→ Data provided
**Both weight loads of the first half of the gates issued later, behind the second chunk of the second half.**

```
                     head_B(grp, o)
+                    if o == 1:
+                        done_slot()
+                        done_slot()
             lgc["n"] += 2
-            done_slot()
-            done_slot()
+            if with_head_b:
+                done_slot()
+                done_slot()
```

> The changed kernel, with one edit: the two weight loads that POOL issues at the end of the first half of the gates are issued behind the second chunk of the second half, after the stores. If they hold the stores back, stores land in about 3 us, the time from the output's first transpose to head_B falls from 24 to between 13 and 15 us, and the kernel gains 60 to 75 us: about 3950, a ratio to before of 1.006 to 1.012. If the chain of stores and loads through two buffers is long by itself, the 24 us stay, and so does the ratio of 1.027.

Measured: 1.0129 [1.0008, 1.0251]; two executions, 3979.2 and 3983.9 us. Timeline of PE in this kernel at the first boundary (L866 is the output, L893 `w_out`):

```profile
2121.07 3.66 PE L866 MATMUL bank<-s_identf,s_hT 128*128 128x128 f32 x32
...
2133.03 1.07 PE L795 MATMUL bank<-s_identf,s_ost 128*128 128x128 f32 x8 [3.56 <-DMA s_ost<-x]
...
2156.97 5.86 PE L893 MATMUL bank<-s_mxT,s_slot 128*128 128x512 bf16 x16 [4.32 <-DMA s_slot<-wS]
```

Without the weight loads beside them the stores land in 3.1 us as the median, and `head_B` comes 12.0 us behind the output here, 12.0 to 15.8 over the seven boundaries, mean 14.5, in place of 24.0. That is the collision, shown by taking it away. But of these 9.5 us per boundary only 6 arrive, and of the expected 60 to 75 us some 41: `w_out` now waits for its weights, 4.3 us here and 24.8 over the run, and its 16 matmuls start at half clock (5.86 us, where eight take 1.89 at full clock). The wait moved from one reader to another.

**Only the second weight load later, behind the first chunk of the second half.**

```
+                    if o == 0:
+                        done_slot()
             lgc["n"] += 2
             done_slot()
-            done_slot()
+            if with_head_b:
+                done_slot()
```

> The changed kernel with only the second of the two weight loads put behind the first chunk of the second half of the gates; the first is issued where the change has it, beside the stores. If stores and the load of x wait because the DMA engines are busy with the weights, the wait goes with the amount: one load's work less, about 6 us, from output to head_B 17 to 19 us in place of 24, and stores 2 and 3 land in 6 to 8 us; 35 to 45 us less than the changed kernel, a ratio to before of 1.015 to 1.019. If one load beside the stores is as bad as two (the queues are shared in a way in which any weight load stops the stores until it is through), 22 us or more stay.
...
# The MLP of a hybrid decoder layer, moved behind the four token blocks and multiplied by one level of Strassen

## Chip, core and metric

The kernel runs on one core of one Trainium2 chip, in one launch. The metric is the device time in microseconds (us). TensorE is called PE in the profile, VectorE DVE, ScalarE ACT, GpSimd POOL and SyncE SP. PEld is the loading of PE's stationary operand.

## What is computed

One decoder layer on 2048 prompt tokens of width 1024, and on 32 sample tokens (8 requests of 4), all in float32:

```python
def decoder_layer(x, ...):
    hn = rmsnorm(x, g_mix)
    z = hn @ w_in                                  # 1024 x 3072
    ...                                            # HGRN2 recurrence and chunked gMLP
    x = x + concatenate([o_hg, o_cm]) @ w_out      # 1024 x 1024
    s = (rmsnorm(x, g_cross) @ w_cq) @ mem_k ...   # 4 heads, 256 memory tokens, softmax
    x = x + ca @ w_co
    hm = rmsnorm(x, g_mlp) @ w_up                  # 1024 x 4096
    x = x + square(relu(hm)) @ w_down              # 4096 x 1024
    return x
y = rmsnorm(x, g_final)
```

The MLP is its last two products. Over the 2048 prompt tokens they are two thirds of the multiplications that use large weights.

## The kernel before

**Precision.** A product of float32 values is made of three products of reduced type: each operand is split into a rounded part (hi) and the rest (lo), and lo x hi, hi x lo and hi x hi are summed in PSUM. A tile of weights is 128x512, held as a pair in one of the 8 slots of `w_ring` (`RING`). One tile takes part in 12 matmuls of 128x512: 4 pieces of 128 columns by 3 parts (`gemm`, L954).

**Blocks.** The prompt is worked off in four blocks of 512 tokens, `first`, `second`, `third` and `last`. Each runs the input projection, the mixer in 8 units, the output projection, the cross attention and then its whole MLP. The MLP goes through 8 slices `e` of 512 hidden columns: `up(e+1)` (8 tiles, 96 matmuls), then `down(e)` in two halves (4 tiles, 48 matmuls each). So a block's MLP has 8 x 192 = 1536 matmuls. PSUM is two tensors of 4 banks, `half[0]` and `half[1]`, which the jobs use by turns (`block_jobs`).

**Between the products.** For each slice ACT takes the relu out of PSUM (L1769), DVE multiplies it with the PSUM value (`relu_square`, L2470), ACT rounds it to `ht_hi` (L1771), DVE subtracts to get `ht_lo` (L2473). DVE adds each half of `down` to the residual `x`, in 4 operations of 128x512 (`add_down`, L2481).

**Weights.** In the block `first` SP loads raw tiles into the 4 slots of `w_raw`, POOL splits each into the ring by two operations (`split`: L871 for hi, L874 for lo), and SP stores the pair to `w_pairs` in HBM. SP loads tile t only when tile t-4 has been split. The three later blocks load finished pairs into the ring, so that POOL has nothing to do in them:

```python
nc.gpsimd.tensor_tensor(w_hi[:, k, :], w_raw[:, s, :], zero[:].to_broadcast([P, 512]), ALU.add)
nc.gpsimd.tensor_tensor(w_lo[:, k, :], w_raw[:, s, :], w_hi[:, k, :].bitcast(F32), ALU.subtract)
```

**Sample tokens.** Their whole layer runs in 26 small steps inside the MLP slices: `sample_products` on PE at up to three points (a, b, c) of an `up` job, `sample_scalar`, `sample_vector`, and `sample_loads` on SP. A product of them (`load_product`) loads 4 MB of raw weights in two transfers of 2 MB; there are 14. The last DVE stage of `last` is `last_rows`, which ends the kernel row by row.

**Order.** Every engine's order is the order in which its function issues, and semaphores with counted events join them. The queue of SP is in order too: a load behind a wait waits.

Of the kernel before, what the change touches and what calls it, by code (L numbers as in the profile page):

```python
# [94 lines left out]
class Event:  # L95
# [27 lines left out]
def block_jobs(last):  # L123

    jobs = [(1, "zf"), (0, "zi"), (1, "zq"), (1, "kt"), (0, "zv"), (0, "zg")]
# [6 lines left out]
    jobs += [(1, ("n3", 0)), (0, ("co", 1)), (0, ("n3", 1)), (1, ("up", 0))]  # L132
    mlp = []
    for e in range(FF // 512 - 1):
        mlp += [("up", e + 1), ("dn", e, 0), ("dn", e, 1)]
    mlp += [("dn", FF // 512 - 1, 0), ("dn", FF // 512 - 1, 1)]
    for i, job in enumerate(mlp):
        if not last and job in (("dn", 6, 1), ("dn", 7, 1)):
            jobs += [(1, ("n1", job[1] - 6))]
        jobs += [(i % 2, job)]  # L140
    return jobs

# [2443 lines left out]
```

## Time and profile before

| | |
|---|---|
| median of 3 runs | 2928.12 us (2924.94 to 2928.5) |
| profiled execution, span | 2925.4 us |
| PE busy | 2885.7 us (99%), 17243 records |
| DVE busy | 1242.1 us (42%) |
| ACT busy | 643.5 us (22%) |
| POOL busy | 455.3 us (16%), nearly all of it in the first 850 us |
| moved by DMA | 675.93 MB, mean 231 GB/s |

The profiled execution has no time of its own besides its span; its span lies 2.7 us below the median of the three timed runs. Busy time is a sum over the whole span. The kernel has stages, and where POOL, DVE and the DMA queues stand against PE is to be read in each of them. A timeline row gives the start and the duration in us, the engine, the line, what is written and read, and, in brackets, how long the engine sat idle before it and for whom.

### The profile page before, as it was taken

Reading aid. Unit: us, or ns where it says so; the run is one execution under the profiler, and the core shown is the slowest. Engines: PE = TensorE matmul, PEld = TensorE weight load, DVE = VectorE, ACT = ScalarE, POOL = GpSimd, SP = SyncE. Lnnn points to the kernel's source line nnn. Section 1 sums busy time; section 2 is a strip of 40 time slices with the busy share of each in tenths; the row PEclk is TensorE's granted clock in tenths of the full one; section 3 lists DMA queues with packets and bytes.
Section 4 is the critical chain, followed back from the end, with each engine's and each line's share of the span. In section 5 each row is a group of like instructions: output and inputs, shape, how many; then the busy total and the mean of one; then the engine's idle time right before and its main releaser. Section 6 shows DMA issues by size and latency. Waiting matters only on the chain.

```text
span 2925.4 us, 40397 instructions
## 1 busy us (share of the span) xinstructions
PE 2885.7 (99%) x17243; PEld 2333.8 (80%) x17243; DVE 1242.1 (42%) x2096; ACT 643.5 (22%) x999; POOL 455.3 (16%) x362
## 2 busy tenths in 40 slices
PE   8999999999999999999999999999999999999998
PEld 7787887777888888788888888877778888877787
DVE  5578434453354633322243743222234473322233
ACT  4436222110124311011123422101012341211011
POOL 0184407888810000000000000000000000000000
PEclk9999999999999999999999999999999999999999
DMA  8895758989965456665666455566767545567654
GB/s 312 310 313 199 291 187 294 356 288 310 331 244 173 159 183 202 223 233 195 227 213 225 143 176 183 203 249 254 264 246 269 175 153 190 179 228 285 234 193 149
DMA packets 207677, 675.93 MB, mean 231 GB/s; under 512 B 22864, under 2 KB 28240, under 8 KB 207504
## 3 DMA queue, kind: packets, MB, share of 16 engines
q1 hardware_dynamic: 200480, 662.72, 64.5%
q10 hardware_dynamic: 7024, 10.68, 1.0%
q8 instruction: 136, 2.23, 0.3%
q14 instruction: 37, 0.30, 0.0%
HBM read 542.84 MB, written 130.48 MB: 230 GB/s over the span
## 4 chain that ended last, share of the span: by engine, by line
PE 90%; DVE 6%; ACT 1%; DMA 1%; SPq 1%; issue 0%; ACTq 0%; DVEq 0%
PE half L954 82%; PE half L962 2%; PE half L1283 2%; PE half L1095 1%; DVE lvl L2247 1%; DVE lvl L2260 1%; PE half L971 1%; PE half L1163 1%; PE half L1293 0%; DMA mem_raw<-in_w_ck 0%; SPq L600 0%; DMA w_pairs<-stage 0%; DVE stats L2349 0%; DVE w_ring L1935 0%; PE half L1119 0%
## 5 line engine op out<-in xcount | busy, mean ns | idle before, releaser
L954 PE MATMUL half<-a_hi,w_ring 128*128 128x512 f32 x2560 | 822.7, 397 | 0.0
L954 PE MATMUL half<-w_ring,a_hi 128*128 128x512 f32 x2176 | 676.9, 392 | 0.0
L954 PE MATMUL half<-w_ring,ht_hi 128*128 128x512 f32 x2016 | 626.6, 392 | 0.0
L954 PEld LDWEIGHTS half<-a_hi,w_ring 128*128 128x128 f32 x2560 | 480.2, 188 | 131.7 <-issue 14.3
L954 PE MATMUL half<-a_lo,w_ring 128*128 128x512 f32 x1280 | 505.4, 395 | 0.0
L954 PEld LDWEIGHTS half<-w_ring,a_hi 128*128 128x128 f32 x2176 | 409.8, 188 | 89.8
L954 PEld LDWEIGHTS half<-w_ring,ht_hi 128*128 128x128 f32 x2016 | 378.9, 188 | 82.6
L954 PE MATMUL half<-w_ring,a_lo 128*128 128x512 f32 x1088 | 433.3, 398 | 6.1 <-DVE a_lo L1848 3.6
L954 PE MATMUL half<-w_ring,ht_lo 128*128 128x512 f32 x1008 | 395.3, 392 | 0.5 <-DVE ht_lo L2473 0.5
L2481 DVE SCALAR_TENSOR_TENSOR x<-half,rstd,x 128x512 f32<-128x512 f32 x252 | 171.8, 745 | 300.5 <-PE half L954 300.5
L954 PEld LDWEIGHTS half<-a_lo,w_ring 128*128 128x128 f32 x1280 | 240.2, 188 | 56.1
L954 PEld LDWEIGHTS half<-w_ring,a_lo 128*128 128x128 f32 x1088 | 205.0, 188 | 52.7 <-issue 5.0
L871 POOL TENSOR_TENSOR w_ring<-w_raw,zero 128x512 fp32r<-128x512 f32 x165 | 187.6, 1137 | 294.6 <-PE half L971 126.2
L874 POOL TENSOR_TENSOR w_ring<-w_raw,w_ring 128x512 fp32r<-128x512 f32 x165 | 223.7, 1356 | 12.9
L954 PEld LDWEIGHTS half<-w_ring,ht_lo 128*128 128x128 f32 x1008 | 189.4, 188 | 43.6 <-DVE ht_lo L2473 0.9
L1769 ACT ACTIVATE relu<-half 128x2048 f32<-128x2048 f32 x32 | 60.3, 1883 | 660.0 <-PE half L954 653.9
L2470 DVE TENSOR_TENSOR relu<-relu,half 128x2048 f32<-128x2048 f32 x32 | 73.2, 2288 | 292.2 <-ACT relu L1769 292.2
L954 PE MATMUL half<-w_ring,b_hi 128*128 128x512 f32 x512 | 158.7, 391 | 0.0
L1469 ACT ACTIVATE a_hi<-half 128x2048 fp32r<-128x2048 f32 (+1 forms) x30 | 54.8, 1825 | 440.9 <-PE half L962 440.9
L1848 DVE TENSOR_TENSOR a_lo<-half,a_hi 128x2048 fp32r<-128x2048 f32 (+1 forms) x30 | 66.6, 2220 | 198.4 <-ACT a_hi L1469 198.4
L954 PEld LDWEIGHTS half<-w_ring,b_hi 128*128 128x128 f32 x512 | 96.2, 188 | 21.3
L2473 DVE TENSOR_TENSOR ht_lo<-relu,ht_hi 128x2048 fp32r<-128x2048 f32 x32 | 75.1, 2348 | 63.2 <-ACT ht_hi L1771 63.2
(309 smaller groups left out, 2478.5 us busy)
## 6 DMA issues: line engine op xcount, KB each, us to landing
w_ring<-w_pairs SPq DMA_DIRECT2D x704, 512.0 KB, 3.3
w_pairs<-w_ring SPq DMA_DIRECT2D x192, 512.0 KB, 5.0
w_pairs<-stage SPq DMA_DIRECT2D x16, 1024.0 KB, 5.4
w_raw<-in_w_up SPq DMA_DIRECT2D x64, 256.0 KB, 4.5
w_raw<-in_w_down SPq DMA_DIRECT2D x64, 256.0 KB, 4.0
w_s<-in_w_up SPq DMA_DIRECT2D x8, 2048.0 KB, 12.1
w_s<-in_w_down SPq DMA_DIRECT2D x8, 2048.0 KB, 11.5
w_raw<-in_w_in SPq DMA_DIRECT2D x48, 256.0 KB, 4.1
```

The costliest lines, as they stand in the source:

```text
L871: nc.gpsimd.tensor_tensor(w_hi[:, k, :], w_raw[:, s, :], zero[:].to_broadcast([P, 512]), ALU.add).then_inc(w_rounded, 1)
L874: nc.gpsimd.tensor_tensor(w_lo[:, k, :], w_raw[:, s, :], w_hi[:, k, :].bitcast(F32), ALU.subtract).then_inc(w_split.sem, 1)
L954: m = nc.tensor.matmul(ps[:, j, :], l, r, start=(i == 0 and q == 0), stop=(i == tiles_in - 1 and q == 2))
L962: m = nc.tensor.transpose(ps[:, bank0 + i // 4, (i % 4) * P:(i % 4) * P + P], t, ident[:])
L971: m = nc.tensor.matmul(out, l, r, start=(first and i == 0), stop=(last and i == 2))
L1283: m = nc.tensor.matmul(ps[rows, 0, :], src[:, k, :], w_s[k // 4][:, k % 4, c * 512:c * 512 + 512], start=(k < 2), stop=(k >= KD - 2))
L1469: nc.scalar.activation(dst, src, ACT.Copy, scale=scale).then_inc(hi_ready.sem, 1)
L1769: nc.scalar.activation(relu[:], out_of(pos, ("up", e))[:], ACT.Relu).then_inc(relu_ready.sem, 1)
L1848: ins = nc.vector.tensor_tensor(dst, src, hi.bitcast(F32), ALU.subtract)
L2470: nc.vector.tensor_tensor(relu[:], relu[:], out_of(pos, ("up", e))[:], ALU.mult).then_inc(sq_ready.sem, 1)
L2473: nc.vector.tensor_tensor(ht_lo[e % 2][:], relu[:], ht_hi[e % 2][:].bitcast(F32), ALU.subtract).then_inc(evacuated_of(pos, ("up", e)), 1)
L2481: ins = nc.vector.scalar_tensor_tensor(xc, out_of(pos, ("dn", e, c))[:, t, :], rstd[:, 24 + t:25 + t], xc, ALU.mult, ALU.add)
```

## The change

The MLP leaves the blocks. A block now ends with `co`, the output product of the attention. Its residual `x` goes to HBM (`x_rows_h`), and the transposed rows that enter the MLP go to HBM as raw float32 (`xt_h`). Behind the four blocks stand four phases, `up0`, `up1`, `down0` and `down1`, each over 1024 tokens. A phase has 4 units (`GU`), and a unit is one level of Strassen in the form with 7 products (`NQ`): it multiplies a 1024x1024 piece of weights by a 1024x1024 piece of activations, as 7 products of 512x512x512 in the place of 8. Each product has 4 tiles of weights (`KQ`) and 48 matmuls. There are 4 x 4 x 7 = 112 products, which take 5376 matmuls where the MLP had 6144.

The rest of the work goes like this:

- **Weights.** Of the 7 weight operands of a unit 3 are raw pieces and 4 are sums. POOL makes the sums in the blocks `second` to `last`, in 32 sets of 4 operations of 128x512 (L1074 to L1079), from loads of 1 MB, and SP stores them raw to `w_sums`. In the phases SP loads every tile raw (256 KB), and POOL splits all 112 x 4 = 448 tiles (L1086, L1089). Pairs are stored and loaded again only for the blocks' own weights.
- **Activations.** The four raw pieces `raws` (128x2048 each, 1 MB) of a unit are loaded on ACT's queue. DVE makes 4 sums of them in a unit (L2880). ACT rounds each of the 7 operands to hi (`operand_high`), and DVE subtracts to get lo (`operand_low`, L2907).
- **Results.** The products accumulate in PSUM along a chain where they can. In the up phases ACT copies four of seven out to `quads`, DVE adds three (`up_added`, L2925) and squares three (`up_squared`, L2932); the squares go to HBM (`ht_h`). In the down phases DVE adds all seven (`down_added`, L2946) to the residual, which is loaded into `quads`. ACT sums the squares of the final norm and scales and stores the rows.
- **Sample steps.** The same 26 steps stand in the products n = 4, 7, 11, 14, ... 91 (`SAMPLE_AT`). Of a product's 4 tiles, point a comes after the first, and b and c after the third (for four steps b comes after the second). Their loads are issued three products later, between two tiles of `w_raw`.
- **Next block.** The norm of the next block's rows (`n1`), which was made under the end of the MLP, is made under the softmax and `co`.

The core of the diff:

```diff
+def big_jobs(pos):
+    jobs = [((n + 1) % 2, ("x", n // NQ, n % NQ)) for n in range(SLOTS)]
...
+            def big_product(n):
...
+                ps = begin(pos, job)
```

→ Your objective
Gather all lines of the records that include the word "subtracts".

→ Response
**Between the products.** For each slice ACT takes the relu out of PSUM (L1769), DVE multiplies it with the PSUM value (`relu_square`, L2470), ACT rounds it to `ht_hi` (L1771), DVE subtracts to get `ht_lo` (L2473). DVE adds each half of `down` to the residual `x`, in 4 operations of 128x512 (`add_down`, L2481).
- **Activations.** The four raw pieces `raws` (128x2048 each, 1 MB) of a unit are loaded on ACT's queue. DVE makes 4 sums of them in a unit (L2880). ACT rounds each of the 7 operands to hi (`operand_high`), and DVE subtracts to get lo (`operand_low`, L2907).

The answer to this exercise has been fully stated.